** Opening Material supplied block **
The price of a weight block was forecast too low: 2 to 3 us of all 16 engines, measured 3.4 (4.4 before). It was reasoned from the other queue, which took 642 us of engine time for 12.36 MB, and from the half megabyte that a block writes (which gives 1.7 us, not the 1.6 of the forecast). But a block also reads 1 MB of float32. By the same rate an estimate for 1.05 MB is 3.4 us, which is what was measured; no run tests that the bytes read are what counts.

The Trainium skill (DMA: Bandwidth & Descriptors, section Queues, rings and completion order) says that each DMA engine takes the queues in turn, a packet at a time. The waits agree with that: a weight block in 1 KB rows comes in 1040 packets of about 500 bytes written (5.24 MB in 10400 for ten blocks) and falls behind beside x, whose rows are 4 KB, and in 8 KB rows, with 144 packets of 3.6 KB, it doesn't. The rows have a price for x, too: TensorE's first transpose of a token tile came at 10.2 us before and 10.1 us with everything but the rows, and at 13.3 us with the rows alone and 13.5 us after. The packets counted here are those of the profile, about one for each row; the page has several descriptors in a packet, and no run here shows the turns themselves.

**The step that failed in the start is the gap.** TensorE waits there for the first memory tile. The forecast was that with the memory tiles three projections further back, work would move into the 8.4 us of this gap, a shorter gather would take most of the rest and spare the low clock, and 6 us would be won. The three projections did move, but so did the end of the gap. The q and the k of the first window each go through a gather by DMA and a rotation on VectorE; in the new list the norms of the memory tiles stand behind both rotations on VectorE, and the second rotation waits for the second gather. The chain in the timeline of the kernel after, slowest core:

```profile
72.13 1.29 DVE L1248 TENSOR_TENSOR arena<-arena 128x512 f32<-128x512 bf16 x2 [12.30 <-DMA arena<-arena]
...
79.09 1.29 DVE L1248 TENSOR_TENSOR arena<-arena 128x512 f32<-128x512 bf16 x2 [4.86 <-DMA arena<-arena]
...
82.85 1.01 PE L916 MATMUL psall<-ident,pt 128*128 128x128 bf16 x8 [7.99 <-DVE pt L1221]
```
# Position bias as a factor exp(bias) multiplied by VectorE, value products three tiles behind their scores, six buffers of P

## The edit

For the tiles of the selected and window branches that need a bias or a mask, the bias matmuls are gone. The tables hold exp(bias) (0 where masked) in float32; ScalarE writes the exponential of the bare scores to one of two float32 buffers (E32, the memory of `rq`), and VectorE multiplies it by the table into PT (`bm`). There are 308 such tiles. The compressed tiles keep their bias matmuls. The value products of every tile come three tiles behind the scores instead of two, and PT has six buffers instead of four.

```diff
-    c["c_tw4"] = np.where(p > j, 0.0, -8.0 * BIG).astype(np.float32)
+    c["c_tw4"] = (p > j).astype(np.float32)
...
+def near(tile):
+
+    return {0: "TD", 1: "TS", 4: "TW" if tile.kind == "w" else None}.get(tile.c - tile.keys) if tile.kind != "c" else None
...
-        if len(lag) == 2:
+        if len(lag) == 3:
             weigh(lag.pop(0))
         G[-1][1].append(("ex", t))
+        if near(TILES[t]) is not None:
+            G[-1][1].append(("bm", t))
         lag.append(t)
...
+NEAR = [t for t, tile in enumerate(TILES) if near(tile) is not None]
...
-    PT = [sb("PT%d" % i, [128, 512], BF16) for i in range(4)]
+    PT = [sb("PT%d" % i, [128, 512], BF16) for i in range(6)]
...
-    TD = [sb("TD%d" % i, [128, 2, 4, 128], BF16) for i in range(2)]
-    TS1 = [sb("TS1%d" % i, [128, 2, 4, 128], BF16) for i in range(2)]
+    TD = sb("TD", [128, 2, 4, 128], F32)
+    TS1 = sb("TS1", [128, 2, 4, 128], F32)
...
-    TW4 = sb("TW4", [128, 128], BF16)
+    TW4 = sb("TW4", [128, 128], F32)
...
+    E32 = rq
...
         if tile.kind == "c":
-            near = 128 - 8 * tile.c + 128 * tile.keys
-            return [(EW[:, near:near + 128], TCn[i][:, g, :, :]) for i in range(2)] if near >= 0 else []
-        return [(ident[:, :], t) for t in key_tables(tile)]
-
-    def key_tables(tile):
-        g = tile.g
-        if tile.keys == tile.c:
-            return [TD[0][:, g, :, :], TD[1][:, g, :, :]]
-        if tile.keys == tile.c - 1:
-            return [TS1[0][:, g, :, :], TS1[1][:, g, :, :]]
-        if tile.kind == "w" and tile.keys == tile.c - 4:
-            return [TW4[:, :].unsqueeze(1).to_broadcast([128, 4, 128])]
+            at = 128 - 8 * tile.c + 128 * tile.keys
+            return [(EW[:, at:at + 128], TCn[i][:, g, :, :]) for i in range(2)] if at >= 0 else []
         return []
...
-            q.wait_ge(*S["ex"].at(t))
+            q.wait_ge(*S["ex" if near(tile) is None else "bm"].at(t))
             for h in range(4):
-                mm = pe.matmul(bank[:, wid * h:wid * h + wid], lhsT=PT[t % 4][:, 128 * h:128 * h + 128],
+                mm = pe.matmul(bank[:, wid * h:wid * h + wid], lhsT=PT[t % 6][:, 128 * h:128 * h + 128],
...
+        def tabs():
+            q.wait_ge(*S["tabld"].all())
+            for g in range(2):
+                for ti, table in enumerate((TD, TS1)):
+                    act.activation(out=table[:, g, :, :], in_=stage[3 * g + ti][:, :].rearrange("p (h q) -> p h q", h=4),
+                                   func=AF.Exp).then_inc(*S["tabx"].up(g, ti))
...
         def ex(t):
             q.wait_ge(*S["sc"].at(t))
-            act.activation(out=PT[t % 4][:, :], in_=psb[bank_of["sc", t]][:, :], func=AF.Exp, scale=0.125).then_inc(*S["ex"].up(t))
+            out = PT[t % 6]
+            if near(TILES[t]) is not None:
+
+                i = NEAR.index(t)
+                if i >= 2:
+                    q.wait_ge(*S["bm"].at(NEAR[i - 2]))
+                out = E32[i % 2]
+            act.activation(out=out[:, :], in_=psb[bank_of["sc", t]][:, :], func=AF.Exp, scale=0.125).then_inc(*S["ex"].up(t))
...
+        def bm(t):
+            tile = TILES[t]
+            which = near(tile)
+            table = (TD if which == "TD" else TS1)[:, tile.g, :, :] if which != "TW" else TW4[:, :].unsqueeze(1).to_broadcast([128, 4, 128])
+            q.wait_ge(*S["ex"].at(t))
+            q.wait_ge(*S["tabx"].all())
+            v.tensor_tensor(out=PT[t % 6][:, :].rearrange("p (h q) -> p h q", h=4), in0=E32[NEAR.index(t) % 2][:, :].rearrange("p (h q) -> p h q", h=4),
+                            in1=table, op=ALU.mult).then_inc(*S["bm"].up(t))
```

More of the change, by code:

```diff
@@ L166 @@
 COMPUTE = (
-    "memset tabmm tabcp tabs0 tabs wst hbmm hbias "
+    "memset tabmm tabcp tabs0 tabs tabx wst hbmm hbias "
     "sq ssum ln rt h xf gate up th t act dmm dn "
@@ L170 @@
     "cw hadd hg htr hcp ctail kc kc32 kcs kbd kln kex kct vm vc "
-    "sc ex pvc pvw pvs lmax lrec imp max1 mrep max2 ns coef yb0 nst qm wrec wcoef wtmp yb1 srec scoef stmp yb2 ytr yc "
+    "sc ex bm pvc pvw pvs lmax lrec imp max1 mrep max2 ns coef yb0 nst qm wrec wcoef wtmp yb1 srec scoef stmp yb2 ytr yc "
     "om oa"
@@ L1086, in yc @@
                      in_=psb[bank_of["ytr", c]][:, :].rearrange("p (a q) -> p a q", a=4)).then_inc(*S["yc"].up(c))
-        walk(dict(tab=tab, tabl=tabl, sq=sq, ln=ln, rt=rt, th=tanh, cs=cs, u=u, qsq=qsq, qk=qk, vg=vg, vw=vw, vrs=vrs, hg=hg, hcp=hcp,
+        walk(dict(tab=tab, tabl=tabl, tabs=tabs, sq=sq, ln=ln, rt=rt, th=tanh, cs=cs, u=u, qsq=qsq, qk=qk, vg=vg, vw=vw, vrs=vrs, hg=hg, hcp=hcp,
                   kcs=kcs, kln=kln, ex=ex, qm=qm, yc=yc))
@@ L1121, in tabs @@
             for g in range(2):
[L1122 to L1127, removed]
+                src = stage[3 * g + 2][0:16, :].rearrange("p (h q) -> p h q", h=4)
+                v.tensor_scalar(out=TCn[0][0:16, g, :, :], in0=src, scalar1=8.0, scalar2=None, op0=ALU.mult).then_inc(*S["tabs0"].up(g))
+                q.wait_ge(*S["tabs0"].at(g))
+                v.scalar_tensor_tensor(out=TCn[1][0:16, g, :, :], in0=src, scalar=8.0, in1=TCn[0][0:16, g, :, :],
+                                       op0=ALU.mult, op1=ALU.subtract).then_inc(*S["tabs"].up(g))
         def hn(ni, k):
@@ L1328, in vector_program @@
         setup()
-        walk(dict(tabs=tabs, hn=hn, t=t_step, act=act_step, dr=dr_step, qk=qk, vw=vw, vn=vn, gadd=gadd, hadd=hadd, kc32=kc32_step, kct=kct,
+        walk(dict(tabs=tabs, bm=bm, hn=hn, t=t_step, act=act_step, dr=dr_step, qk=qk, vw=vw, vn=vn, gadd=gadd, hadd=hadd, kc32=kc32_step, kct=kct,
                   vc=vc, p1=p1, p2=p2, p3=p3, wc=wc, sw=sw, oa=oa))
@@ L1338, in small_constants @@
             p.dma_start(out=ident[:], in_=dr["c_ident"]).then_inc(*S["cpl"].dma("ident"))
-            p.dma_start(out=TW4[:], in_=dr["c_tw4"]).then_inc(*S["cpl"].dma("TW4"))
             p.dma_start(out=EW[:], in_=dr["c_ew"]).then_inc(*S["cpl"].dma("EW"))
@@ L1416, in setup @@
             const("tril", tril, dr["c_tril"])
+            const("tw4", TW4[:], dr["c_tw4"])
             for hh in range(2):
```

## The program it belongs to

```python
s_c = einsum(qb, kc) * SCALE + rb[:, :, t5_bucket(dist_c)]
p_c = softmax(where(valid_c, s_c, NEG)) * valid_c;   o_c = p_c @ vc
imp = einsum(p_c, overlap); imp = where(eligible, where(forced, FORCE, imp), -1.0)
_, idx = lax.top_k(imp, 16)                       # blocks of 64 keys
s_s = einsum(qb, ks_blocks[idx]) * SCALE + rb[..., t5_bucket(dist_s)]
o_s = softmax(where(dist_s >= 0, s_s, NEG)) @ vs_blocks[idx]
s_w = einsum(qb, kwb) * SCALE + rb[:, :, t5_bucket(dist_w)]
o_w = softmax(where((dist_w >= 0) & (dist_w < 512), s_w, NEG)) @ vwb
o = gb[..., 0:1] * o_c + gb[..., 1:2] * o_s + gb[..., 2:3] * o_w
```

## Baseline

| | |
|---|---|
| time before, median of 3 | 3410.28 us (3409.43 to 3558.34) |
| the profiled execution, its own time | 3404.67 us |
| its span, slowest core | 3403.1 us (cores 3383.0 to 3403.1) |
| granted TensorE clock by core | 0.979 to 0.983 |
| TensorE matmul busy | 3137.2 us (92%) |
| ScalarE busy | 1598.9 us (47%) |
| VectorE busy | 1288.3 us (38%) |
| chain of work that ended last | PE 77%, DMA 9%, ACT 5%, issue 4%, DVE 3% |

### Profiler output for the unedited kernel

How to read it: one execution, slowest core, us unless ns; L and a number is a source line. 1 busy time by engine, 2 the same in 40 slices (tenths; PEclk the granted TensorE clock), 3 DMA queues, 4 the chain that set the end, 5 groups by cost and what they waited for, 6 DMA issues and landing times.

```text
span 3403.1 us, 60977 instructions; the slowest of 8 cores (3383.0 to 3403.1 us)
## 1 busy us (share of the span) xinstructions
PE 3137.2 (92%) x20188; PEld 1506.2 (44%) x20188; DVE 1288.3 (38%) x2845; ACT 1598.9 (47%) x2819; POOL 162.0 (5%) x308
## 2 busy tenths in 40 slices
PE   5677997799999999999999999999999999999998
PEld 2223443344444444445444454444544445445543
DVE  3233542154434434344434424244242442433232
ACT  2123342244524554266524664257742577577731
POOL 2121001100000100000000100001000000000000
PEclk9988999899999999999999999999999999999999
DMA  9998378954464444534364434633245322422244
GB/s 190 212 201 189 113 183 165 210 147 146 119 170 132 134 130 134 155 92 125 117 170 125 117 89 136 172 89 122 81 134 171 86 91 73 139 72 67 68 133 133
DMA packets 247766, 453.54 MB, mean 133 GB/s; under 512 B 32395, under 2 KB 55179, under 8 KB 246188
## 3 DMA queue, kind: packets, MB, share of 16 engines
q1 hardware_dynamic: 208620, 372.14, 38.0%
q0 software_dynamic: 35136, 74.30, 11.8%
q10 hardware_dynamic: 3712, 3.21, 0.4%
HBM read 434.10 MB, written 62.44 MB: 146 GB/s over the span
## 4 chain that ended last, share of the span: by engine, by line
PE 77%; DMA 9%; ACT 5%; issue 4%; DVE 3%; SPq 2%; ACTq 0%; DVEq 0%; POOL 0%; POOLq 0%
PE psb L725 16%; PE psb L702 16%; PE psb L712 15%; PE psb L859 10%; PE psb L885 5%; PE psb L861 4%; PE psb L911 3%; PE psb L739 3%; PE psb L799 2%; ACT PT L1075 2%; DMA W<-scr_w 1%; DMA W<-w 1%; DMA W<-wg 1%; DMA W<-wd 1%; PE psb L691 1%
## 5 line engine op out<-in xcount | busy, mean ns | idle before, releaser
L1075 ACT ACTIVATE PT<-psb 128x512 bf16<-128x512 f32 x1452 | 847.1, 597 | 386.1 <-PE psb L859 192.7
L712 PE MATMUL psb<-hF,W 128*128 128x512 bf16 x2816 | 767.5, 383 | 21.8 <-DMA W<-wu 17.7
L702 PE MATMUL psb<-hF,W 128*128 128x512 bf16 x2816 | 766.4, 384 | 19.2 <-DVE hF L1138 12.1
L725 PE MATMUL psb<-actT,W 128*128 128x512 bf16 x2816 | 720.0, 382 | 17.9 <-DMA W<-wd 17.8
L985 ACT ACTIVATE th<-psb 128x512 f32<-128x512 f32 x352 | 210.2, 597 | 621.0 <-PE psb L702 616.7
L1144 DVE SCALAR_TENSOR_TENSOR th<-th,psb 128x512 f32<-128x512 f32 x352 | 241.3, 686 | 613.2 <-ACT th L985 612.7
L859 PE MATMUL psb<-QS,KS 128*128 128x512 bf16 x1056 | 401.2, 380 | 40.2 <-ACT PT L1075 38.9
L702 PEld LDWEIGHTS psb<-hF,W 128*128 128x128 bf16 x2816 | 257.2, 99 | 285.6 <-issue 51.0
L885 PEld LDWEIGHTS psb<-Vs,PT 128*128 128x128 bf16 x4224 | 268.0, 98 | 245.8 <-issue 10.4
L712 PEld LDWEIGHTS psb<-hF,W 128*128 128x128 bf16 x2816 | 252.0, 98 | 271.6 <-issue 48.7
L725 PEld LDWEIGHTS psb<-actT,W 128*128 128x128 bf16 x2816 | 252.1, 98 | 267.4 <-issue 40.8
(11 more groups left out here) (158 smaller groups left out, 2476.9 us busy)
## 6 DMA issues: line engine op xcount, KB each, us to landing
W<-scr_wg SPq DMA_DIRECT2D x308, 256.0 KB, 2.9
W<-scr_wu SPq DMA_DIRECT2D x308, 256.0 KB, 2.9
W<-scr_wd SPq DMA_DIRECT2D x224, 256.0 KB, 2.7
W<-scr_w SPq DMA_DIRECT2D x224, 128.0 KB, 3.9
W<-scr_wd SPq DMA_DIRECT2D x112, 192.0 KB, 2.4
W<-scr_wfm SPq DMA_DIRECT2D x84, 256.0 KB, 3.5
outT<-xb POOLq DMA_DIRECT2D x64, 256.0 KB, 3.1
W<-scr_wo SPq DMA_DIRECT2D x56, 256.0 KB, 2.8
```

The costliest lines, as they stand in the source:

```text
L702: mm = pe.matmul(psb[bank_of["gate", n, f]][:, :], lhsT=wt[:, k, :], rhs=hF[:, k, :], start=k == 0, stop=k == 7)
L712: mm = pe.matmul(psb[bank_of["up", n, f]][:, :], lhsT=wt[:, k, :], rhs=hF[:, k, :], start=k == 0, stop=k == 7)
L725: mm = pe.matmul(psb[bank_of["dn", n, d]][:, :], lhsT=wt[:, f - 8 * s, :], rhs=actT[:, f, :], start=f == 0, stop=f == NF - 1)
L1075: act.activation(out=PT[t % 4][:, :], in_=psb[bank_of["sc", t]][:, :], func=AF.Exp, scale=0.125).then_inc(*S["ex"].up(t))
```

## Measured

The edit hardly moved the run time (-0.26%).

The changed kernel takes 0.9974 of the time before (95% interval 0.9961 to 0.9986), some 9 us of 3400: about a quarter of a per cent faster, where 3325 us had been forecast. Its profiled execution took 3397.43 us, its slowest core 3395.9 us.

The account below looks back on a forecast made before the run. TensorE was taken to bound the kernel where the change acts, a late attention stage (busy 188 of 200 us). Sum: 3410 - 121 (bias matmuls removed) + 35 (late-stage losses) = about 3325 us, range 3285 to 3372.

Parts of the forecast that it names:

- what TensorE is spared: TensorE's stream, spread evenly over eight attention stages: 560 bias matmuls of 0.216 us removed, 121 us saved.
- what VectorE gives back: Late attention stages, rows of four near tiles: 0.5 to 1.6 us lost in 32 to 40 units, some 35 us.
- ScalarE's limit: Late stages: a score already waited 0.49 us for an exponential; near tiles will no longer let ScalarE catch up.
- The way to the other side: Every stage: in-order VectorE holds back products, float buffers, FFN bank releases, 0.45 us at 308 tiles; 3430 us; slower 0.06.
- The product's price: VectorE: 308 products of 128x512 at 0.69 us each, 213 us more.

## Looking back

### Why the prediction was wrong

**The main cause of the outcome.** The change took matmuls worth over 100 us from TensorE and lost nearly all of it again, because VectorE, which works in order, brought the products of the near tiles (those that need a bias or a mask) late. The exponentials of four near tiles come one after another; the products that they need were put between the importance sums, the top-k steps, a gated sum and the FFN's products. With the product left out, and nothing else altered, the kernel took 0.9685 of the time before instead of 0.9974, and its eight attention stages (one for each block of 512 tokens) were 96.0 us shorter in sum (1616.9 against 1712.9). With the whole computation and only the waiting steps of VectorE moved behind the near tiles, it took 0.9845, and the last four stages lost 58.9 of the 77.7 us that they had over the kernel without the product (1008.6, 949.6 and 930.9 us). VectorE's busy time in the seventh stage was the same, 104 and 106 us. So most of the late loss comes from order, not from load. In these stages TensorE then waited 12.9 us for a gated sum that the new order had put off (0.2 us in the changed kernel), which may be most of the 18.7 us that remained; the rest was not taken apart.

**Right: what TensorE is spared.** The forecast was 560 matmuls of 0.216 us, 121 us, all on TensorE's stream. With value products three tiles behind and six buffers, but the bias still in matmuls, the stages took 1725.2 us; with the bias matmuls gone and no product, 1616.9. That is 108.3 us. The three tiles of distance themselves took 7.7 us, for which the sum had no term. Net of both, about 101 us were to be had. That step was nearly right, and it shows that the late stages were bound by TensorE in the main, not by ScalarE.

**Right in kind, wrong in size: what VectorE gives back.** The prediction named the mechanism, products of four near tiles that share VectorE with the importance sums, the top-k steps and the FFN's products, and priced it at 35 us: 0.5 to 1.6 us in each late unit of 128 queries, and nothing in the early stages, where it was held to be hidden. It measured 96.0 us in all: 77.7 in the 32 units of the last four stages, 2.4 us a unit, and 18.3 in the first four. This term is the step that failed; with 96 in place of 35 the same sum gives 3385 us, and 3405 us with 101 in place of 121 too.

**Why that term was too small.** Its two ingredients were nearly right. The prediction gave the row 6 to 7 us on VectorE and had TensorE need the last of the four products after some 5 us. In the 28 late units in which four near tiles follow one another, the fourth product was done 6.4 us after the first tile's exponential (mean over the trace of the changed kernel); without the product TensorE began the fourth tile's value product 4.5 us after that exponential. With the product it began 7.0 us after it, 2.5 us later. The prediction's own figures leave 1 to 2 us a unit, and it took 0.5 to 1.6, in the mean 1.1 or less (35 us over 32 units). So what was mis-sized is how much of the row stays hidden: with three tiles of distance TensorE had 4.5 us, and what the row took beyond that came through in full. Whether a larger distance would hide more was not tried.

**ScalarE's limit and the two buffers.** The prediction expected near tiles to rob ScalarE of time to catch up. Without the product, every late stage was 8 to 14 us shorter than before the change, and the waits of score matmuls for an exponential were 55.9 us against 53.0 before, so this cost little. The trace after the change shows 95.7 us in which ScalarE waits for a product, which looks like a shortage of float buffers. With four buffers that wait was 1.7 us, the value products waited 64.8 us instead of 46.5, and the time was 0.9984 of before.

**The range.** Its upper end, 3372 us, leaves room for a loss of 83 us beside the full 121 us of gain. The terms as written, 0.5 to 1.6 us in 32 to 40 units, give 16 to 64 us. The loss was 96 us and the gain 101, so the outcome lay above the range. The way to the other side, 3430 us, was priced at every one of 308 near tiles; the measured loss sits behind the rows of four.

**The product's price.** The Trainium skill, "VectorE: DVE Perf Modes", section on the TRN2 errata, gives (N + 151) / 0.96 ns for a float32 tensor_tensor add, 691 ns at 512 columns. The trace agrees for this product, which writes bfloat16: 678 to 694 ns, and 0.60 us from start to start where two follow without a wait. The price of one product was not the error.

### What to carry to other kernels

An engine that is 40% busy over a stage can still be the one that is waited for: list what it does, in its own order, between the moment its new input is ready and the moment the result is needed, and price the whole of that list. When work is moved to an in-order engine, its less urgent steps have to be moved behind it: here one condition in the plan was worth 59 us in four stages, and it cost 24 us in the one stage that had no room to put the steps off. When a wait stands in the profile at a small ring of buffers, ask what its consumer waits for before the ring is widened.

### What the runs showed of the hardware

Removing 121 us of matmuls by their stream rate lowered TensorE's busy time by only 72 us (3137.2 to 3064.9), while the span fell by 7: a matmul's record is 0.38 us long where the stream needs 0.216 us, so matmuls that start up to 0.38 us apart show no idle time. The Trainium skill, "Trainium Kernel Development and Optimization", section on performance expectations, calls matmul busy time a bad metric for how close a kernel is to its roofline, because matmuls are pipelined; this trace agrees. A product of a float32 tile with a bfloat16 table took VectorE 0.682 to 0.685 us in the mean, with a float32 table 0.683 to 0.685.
** Closing Material supplied block **
- **Exercise details**
Go through the records above and copy every line holding the word "ACTIVATE".

- **Task answer**
L1075 ACT ACTIVATE PT<-psb 128x512 bf16<-128x512 f32 x1452 | 847.1, 597 | 386.1 <-PE psb L859 192.7
L985 ACT ACTIVATE th<-psb 128x512 f32<-128x512 f32 x352 | 210.2, 597 | 621.0 <-PE psb L702 616.7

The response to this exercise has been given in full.